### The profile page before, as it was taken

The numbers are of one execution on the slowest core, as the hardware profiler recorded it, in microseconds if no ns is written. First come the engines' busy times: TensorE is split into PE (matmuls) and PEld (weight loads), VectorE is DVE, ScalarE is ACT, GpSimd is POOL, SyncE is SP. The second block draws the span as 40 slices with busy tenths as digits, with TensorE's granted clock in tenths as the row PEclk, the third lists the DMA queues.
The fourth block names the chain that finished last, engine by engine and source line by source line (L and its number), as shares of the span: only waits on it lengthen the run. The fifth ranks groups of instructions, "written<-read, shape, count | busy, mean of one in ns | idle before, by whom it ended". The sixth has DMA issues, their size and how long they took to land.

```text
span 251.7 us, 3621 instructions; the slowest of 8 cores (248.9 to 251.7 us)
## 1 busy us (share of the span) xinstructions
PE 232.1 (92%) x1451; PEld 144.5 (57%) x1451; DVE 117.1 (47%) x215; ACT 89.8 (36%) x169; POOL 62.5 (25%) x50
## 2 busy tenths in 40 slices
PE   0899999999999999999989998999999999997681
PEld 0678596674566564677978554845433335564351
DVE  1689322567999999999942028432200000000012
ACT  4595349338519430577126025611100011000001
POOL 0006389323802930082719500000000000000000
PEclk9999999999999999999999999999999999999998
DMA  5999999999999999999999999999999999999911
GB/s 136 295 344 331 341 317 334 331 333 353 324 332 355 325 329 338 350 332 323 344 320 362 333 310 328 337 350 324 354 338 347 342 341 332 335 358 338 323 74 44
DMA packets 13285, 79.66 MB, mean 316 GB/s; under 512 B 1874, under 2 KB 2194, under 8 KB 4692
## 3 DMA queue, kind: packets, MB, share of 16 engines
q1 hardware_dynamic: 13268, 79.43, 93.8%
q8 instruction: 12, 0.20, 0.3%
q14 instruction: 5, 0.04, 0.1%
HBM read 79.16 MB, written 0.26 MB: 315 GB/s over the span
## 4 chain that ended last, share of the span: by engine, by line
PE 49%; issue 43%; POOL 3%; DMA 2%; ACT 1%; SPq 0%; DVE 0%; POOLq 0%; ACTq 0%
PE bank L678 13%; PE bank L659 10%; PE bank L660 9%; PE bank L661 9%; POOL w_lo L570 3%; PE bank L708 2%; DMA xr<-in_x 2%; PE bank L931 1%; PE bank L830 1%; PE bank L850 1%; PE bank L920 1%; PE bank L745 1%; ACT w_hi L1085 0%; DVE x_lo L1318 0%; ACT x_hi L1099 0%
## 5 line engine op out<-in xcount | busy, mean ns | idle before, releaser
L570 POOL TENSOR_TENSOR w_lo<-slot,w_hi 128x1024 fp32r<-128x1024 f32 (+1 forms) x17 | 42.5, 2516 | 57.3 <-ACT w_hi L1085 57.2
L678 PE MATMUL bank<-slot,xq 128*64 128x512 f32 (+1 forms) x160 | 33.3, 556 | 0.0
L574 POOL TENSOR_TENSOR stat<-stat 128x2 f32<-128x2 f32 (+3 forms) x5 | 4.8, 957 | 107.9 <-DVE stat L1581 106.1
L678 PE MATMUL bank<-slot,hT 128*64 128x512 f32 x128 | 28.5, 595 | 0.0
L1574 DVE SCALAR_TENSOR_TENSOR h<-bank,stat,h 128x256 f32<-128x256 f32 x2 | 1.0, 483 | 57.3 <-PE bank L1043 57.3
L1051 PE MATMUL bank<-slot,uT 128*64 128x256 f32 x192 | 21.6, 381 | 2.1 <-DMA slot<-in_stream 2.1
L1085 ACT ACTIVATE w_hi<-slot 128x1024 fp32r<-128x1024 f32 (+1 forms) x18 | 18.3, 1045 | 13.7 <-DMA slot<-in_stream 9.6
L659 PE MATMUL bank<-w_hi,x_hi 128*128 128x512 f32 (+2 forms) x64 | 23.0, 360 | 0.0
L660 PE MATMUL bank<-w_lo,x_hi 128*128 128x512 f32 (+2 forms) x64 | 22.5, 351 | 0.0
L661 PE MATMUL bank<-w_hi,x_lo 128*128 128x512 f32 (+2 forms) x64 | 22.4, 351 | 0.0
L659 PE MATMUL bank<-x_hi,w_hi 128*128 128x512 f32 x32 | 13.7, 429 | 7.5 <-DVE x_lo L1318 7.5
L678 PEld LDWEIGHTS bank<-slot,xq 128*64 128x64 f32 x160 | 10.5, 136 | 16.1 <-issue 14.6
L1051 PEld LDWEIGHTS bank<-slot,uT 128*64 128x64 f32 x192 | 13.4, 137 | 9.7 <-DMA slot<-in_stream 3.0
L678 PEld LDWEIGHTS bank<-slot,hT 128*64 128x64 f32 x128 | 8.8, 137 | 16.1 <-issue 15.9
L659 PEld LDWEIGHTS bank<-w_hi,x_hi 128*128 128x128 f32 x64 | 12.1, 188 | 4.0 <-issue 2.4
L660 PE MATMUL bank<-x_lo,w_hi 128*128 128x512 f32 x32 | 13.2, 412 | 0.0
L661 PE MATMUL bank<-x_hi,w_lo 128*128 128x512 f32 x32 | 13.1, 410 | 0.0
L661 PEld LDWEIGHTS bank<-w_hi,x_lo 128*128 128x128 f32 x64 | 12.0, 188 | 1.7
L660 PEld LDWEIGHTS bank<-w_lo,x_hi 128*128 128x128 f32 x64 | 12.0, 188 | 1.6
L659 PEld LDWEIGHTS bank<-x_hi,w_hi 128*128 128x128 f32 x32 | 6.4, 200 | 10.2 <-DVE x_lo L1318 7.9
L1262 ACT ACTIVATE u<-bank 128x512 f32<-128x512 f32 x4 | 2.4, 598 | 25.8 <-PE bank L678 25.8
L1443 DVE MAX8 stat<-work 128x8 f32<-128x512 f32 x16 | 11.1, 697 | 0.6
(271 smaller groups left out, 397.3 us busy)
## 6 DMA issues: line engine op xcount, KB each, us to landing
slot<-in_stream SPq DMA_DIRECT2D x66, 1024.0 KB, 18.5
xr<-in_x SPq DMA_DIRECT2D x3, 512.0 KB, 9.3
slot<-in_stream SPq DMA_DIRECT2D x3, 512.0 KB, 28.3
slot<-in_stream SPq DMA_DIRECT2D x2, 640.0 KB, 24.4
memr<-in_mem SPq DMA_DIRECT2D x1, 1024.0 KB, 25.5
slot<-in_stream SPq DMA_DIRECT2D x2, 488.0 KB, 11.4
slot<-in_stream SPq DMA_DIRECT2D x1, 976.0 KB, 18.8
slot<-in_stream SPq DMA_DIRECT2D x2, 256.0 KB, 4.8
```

**Your task:** Using the records above, output exactly the lines from the first through the line that contains "The numbers are", with both of those included.

**Exercise response:**
### The profile page before, as it was taken

The numbers are of one execution on the slowest core, as the hardware profiler recorded it, in microseconds if no ns is written. First come the engines' busy times: TensorE is split into PE (matmuls) and PEld (weight loads), VectorE is DVE, ScalarE is ACT, GpSimd is POOL, SyncE is SP. The second block draws the span as 40 slices with busy tenths as digits, with TensorE's granted clock in tenths as the row PEclk, the third lists the DMA queues.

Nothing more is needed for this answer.